## Your goal
Output the number of lines in the material below containing "written" and nothing more.

## Data records
──────────
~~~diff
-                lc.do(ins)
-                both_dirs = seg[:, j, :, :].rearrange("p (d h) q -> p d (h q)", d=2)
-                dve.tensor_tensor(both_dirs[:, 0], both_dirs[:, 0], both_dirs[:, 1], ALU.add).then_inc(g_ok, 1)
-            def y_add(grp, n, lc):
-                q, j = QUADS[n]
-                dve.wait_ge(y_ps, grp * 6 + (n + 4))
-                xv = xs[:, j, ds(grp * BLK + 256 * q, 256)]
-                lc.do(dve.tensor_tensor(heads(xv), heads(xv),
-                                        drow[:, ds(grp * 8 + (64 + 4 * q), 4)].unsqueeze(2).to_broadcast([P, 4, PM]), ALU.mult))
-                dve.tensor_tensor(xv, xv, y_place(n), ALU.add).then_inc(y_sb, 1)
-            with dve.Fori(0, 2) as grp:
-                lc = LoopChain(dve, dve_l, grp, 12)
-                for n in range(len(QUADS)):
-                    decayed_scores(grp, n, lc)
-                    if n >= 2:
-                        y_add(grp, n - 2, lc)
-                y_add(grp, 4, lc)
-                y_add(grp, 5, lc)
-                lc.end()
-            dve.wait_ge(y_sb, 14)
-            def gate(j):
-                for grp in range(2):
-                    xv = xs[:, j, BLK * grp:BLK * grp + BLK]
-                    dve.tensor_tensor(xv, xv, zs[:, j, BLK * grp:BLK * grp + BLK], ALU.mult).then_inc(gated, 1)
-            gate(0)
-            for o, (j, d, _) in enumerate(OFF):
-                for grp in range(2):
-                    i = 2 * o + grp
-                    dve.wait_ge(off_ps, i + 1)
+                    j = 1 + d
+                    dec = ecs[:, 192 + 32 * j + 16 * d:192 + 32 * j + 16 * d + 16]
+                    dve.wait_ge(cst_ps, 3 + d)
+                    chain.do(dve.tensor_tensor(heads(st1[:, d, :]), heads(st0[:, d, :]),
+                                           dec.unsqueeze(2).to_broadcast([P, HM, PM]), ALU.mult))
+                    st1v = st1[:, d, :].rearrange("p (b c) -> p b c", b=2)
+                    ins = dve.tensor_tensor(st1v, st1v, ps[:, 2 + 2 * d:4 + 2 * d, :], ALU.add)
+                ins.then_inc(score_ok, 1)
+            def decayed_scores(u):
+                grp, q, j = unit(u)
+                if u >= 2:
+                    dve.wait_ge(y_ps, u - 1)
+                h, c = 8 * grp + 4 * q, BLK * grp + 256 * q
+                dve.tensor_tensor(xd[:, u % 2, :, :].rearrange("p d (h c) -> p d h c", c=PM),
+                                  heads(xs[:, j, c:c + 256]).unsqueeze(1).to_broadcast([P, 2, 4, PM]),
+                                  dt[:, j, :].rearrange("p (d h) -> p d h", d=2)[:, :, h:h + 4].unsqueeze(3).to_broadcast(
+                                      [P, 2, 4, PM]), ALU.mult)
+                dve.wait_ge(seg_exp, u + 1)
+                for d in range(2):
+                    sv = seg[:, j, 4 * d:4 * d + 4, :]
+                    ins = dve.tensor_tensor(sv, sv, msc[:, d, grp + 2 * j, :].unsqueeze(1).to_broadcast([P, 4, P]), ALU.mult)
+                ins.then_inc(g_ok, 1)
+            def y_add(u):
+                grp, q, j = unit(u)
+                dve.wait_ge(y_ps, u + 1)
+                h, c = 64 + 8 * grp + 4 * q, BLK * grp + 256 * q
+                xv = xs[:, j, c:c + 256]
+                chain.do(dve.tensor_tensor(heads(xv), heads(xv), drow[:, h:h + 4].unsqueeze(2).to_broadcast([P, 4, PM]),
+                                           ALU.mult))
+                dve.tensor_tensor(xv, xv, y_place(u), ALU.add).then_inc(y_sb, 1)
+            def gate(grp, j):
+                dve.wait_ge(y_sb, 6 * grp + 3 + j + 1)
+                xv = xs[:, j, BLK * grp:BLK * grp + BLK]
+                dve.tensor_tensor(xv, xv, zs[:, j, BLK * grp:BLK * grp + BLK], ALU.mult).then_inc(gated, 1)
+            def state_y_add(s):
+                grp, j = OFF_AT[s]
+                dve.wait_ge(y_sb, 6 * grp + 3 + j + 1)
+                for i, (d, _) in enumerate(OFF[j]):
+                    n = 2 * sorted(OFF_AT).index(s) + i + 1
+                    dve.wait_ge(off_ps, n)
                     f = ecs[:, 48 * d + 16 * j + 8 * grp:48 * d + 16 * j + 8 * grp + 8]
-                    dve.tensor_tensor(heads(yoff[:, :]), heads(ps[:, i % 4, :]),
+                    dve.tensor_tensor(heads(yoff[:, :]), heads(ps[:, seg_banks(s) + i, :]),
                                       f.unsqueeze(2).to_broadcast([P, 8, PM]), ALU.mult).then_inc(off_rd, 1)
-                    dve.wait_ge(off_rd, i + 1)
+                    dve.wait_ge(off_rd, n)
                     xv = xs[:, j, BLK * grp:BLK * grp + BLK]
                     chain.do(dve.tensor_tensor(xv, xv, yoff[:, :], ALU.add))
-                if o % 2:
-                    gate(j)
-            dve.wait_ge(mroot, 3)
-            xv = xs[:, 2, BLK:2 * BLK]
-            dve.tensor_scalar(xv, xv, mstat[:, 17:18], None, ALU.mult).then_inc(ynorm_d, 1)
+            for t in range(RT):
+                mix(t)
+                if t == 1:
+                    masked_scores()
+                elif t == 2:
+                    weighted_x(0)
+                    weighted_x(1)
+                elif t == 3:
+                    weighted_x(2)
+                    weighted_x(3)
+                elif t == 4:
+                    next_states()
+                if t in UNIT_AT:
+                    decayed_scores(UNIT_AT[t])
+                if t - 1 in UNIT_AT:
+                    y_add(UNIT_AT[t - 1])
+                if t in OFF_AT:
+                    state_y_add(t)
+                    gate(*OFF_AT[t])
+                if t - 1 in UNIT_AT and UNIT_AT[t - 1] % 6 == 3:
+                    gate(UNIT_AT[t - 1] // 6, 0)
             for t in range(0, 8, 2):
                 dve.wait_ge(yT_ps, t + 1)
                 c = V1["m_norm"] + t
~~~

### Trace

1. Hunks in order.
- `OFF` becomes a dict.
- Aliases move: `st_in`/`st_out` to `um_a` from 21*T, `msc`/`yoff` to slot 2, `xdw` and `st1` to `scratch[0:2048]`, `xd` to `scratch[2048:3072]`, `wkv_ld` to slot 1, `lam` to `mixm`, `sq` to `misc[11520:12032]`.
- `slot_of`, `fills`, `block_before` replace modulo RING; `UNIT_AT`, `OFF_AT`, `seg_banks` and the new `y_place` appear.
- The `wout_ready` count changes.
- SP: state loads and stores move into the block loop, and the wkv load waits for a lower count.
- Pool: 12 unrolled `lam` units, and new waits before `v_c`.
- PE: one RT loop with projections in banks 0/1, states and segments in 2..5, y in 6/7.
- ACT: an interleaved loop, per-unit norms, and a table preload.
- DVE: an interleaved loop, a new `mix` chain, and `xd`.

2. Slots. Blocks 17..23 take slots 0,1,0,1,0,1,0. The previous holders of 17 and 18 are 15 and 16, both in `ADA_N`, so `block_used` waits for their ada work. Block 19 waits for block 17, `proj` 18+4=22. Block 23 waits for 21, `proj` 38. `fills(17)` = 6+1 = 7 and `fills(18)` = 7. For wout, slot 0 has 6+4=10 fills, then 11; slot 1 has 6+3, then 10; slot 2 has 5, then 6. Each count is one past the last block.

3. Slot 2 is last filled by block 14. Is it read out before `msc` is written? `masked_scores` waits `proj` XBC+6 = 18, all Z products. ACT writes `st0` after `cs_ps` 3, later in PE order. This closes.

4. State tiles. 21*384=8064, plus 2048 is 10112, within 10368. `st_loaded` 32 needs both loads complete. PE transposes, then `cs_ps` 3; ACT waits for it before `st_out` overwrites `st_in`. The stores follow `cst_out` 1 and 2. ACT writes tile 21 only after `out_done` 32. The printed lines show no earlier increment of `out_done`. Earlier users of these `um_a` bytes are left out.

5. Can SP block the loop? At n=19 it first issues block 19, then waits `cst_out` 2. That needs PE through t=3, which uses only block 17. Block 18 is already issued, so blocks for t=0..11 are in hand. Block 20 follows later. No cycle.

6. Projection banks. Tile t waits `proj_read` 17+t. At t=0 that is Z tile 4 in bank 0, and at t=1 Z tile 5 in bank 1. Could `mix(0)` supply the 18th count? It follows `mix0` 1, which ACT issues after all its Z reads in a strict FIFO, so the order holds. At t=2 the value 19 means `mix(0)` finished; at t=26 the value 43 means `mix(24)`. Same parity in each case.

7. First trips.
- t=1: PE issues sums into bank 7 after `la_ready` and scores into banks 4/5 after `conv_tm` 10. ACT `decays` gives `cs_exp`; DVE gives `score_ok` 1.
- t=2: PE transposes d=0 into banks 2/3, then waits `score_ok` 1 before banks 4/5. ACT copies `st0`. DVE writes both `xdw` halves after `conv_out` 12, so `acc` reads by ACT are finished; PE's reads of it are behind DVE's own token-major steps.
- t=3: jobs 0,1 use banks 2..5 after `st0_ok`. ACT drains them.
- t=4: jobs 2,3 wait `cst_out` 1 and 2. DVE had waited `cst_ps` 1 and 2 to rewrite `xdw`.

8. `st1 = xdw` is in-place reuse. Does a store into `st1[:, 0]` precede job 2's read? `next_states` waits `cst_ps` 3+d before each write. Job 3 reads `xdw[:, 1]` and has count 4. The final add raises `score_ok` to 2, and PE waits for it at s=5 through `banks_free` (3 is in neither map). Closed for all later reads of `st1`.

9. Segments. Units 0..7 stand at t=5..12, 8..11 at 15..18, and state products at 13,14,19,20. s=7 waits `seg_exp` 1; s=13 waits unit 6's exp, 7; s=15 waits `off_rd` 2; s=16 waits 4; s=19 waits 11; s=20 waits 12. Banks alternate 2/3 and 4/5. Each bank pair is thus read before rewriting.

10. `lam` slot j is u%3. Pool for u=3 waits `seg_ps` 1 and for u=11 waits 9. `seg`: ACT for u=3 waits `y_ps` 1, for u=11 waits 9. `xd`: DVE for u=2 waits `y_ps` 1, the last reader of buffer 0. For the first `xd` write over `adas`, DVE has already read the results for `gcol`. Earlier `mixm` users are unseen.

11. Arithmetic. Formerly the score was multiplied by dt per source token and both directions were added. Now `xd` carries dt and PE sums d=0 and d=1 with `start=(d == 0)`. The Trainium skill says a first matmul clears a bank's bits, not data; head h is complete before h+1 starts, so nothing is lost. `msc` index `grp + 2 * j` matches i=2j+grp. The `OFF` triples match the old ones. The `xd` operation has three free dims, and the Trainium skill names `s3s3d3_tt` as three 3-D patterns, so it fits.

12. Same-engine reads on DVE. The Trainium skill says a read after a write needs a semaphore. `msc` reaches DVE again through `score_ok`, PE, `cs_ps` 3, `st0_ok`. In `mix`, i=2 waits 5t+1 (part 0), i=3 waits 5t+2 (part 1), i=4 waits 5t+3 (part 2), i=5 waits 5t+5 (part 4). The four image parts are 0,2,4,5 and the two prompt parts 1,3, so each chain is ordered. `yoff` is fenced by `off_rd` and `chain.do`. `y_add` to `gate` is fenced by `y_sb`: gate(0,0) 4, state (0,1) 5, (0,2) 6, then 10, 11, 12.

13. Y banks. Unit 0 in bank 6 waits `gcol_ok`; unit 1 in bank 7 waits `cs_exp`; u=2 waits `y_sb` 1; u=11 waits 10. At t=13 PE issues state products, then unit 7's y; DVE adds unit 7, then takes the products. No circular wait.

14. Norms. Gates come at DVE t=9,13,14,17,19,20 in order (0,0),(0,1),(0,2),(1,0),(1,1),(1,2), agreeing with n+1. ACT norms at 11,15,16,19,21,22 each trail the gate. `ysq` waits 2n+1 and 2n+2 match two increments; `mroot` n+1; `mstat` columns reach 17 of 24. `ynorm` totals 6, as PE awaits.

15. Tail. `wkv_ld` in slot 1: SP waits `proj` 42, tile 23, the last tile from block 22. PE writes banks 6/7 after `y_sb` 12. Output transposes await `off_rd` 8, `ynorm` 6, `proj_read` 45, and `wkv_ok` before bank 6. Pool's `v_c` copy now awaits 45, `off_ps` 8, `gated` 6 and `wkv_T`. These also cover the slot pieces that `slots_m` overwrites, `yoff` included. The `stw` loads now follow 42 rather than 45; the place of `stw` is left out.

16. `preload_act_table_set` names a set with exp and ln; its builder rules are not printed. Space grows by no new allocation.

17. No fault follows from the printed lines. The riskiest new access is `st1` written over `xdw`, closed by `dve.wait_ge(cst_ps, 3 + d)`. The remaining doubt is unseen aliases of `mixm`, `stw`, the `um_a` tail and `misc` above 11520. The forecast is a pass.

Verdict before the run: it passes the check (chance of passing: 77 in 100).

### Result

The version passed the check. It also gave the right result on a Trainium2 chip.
──────────
## Task result
2